*** Opening Dataset ***
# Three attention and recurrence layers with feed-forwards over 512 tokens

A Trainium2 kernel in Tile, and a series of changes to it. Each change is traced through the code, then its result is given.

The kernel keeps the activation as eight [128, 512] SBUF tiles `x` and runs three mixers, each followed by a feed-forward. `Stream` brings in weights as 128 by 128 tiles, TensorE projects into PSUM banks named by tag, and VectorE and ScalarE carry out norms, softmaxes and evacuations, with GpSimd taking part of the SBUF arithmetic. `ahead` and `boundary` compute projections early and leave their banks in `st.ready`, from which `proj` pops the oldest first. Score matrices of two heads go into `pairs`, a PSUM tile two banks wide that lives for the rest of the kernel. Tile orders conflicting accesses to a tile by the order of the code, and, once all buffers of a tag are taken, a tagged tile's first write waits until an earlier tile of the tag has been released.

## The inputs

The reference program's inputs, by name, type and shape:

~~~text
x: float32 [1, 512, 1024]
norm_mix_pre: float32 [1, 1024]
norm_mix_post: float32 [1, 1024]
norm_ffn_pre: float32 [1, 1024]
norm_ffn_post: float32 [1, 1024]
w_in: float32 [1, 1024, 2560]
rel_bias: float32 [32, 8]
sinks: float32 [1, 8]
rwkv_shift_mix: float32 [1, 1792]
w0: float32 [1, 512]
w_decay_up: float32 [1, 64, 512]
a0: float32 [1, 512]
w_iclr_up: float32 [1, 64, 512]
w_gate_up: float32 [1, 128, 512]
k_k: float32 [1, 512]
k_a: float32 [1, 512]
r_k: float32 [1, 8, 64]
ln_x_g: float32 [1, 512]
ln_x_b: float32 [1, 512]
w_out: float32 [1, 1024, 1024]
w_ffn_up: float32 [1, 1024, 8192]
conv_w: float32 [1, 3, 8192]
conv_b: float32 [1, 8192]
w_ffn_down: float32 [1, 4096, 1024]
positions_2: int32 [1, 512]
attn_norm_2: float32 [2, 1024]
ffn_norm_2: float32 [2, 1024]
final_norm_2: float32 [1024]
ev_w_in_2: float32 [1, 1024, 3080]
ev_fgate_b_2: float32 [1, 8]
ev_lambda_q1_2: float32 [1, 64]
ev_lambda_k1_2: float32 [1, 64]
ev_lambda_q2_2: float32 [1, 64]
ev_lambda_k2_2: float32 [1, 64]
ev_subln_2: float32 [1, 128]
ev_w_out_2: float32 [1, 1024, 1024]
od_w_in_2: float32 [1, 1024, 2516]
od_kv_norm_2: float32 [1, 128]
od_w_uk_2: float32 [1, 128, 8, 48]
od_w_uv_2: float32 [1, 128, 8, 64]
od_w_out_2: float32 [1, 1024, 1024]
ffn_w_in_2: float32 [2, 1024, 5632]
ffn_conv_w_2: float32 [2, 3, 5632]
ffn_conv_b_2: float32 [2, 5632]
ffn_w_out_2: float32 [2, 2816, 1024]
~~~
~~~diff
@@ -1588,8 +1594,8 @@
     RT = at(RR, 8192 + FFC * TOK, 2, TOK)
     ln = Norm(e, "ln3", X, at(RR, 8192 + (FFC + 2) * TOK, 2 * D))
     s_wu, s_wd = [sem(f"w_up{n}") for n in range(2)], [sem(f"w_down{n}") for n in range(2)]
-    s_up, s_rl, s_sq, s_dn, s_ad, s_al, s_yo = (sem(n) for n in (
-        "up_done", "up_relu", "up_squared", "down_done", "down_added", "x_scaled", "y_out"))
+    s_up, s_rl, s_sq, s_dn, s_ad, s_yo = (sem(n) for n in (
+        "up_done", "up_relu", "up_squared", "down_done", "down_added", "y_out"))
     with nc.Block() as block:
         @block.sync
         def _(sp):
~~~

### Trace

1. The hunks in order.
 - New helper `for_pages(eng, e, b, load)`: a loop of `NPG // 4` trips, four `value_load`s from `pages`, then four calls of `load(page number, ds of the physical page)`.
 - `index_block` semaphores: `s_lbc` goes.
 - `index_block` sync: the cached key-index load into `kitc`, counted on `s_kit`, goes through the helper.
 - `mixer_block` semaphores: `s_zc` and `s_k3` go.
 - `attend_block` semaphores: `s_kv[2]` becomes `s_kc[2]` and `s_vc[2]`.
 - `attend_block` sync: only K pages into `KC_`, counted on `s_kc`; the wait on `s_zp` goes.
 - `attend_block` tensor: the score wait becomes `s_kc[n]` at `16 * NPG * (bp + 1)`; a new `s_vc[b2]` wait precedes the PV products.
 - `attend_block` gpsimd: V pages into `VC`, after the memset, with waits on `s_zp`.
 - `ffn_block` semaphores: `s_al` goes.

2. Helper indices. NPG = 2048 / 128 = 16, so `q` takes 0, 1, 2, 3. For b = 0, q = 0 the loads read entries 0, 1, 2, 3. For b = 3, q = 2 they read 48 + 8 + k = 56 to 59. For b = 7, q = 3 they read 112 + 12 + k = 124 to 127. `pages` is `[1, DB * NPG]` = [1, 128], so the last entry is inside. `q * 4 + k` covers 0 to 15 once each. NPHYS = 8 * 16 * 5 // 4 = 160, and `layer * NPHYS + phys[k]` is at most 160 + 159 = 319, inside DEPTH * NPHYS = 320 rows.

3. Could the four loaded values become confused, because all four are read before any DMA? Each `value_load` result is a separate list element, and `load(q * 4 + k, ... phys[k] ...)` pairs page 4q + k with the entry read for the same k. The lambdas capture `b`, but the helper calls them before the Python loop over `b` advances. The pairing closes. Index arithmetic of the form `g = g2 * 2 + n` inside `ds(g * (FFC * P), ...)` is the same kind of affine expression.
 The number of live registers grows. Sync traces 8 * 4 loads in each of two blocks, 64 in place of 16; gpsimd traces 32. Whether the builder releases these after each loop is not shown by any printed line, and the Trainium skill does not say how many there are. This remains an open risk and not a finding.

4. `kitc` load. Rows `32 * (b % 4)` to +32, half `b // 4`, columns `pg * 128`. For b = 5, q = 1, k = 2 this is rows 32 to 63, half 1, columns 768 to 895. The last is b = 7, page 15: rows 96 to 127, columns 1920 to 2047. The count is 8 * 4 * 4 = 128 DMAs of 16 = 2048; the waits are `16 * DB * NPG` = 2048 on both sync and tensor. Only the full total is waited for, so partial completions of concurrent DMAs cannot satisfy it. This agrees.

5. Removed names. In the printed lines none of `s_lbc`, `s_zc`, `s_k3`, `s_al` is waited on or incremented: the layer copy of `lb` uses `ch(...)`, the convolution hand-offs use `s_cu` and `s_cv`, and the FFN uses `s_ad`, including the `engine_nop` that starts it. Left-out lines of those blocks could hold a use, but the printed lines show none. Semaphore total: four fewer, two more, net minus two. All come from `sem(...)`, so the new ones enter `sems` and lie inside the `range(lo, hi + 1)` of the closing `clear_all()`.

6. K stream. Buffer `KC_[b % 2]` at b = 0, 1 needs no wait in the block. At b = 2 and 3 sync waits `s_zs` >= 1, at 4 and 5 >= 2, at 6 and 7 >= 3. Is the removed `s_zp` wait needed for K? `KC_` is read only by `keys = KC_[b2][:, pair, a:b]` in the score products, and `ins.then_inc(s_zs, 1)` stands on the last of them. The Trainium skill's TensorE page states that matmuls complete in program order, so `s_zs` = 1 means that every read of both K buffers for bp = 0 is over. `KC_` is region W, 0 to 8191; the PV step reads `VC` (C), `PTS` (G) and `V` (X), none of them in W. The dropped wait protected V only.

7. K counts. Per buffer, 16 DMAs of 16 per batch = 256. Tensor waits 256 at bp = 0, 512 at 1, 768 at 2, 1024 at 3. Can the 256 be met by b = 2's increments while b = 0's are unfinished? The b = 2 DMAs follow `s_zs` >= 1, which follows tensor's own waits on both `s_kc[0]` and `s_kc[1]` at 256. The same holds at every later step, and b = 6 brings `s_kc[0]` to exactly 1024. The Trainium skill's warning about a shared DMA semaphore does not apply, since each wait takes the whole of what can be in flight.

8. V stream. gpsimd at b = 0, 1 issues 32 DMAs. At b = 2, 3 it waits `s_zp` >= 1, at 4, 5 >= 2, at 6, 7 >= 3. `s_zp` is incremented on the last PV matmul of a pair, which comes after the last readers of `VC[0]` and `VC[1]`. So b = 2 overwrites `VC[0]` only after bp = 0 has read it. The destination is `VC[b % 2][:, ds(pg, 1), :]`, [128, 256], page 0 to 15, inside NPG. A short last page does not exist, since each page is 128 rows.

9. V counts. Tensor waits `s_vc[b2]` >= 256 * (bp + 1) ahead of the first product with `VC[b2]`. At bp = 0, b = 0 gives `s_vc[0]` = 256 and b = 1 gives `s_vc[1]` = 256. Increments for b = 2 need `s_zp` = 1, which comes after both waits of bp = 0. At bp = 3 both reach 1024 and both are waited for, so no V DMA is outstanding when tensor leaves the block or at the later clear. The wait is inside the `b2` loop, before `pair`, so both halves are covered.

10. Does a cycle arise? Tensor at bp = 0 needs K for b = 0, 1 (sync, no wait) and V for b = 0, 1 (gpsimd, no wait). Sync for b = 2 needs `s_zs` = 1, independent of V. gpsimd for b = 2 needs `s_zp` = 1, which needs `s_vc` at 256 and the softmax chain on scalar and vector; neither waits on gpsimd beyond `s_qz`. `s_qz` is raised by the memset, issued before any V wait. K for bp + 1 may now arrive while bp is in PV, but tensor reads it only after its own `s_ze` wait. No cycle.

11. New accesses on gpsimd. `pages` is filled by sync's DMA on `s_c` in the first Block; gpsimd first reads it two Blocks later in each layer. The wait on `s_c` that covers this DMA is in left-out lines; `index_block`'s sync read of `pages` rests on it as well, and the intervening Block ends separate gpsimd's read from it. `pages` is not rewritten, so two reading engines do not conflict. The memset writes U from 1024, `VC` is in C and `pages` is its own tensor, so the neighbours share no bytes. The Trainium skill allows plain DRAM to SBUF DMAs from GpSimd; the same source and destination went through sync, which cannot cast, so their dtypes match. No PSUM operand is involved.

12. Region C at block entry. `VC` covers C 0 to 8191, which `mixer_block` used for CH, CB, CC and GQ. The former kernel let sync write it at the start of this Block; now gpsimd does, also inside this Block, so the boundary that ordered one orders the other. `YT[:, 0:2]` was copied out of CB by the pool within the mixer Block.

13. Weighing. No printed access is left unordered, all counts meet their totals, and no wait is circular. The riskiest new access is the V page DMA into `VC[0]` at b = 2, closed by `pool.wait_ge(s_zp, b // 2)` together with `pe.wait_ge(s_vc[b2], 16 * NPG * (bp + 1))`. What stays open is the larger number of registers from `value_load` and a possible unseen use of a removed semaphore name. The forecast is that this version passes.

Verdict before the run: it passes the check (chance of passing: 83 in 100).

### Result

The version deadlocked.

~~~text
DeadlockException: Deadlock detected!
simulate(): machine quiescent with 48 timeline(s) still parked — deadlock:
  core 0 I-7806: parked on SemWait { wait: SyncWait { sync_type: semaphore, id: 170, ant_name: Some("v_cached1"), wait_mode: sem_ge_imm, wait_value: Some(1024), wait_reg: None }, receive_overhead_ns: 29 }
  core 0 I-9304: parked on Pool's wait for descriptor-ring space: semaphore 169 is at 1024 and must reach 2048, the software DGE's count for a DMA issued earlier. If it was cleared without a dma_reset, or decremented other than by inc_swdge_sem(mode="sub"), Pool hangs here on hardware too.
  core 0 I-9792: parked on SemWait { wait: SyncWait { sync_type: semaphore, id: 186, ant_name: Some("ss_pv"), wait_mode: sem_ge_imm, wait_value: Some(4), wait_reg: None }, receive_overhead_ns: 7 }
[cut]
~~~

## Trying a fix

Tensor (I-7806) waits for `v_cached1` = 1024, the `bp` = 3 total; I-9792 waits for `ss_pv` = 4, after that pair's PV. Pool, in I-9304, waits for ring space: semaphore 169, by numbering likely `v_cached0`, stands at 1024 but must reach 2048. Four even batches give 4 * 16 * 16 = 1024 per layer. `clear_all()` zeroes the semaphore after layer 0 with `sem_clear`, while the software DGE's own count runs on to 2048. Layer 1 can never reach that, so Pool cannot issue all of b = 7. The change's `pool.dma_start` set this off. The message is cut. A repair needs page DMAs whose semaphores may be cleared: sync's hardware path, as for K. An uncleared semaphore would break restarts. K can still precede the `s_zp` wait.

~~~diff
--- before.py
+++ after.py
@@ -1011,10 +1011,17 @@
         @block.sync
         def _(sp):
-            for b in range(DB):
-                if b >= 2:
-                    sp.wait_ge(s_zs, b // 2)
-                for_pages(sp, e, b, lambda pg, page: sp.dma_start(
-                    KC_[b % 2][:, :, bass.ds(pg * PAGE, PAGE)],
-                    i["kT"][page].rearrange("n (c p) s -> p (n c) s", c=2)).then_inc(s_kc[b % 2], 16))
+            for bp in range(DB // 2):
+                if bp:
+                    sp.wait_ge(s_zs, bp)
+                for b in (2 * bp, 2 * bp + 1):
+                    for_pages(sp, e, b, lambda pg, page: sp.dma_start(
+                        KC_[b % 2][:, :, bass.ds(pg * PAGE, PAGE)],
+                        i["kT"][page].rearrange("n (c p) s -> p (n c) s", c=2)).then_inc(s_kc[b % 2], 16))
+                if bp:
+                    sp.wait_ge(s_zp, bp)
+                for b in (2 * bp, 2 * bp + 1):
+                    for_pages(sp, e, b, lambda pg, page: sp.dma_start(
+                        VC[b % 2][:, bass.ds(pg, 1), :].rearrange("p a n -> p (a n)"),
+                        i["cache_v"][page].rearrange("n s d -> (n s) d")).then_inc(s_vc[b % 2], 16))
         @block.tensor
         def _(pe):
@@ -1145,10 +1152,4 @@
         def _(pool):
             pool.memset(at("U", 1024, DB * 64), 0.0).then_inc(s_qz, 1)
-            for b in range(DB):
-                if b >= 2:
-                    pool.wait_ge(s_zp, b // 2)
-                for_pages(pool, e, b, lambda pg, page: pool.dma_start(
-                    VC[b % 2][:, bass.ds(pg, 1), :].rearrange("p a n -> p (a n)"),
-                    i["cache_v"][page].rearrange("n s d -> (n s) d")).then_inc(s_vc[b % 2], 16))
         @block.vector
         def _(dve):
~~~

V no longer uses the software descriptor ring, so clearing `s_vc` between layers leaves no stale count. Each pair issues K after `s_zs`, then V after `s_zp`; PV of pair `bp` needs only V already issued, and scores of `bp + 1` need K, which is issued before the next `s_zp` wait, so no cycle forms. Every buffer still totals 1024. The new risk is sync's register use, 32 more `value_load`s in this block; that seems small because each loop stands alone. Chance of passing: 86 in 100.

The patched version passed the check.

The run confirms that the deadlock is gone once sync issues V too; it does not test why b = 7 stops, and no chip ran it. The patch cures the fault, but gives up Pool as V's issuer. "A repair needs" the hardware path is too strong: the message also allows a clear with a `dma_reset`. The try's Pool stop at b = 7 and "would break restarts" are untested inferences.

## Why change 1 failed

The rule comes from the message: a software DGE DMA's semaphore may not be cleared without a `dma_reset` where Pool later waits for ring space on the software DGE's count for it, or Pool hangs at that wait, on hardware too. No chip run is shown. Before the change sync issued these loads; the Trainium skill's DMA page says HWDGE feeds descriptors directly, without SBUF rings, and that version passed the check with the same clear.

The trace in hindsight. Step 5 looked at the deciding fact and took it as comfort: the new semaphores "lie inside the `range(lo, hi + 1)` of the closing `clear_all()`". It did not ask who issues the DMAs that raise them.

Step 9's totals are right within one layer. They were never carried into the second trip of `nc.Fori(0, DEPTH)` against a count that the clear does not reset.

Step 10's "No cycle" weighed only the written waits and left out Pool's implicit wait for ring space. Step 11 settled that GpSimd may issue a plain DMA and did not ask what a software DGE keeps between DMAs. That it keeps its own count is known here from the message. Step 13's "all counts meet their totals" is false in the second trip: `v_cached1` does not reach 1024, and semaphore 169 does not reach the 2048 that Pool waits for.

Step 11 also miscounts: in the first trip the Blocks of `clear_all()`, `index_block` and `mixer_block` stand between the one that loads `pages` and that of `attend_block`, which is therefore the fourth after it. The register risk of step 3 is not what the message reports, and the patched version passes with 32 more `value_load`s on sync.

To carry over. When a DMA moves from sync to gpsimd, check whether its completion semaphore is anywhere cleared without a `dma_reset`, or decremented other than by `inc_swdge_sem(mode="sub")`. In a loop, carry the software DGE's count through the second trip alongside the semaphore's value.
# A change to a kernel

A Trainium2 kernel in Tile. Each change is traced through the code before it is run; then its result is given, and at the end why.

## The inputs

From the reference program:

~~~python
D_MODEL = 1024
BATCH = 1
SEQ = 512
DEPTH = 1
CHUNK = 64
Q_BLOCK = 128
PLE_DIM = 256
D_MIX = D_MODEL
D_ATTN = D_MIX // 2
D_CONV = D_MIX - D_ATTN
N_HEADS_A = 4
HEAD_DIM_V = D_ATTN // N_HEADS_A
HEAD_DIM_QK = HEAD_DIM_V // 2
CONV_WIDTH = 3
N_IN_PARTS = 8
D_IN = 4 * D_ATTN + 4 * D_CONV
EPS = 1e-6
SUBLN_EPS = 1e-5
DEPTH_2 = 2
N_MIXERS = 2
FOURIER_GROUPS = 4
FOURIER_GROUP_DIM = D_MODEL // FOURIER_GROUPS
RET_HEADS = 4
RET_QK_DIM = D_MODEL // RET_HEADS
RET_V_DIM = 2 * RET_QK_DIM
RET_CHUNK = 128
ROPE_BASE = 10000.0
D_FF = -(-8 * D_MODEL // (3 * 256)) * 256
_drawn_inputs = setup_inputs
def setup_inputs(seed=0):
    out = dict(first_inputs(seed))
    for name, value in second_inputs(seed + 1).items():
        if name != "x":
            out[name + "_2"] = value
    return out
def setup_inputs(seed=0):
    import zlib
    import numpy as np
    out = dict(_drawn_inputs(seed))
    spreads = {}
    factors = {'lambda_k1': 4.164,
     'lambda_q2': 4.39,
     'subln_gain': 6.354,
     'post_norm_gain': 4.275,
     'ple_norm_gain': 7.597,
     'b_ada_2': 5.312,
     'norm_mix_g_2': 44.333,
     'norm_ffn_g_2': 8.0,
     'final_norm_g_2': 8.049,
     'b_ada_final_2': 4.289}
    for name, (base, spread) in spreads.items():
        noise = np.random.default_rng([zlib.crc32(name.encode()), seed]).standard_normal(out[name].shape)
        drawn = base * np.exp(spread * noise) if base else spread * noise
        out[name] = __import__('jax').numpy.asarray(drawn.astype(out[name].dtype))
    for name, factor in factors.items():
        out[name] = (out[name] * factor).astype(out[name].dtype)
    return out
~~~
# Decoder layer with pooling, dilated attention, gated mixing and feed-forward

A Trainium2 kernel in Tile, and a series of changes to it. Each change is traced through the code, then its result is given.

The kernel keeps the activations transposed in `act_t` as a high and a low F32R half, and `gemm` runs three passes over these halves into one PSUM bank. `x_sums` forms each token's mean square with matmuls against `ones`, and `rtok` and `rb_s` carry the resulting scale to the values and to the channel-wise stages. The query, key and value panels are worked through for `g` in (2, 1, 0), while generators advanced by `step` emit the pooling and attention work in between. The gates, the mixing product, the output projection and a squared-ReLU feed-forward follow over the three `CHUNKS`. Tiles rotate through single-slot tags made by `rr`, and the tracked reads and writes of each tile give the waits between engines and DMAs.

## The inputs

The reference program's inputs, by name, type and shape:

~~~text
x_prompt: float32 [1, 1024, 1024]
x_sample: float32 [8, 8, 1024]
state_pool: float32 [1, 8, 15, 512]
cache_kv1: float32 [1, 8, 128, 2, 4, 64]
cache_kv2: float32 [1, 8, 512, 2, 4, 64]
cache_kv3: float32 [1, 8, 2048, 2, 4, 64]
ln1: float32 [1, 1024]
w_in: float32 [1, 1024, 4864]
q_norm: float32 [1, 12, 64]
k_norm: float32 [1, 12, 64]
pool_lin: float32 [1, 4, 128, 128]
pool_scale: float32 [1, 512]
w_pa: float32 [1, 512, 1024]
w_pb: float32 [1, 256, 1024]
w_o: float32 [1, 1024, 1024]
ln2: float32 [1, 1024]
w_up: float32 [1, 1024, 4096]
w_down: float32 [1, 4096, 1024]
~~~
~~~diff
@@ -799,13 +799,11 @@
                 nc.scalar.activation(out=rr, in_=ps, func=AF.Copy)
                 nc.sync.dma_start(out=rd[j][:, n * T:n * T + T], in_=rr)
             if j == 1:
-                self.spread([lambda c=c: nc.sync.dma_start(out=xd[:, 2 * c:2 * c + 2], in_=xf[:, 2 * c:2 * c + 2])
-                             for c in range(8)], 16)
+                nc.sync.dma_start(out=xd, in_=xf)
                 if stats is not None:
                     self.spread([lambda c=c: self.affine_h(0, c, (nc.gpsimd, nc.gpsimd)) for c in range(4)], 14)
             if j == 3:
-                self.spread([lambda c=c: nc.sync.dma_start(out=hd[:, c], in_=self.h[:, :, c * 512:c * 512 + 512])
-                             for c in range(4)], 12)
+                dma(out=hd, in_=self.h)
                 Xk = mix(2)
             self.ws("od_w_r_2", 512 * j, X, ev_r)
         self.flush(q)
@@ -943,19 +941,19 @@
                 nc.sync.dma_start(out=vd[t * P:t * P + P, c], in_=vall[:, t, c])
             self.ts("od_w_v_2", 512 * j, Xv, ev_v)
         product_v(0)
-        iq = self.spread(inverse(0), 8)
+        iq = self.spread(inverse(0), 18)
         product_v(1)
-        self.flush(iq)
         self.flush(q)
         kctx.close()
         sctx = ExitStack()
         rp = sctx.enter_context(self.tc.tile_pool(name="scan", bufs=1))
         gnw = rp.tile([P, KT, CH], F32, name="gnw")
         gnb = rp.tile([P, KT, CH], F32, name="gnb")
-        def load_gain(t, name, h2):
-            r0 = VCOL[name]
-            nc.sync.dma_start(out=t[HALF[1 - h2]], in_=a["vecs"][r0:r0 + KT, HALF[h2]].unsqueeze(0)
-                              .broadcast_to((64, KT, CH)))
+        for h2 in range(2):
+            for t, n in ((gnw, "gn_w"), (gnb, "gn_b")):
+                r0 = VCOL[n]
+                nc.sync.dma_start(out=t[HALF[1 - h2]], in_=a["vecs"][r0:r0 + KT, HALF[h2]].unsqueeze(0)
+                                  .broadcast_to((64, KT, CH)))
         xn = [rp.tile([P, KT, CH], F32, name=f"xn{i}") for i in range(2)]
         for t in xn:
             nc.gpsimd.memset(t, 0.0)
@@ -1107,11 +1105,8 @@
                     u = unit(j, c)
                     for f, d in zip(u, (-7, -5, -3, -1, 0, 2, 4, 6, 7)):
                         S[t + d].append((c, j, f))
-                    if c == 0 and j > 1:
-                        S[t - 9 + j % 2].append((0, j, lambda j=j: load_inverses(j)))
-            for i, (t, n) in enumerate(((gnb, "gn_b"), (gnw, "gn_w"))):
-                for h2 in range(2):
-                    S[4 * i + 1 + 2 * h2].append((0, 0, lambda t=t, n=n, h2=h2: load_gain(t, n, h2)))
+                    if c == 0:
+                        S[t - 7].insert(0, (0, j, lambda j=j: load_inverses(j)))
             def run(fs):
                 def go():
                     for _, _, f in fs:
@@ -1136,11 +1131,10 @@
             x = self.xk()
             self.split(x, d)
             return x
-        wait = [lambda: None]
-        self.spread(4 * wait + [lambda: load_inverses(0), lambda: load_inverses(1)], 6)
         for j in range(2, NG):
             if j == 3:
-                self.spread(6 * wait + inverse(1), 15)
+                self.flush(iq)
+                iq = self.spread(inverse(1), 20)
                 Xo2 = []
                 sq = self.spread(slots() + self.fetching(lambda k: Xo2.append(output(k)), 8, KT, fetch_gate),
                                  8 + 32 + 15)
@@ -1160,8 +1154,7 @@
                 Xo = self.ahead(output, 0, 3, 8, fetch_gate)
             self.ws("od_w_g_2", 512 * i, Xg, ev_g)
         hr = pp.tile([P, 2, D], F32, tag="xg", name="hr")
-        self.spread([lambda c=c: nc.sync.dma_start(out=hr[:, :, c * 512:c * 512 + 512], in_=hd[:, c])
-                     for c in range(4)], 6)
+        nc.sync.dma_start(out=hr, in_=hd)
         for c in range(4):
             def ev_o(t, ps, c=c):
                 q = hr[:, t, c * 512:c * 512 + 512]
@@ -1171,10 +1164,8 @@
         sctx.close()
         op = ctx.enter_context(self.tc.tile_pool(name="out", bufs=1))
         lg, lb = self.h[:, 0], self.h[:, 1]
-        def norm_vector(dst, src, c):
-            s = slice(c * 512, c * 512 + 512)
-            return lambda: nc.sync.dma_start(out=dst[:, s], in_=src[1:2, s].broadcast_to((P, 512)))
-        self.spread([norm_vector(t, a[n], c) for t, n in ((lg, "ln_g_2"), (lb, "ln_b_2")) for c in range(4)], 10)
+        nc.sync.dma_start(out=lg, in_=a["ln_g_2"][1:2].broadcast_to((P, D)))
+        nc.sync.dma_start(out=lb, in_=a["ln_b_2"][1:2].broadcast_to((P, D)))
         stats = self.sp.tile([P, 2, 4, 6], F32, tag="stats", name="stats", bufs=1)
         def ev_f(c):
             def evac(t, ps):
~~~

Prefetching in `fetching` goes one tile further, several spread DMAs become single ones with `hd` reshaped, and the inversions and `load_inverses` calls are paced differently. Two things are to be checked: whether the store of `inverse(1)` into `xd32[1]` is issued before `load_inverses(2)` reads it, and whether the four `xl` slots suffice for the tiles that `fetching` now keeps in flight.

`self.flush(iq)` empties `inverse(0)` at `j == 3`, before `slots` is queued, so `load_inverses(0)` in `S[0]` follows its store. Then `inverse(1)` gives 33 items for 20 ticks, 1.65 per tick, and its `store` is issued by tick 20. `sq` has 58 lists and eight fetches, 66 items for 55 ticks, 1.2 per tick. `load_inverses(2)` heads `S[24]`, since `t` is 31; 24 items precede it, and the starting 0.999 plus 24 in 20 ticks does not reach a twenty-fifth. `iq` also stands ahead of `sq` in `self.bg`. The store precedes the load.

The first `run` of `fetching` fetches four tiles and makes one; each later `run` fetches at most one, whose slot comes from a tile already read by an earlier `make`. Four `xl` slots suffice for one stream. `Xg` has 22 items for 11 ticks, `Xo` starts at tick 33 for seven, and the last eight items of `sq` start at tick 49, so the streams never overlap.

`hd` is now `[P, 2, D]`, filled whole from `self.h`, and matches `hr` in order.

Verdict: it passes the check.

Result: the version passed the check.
*** Closing Dataset ***
→ Problem statement
For the records above, state how many lines include "counted", giving no more than the number.

→ Reply
2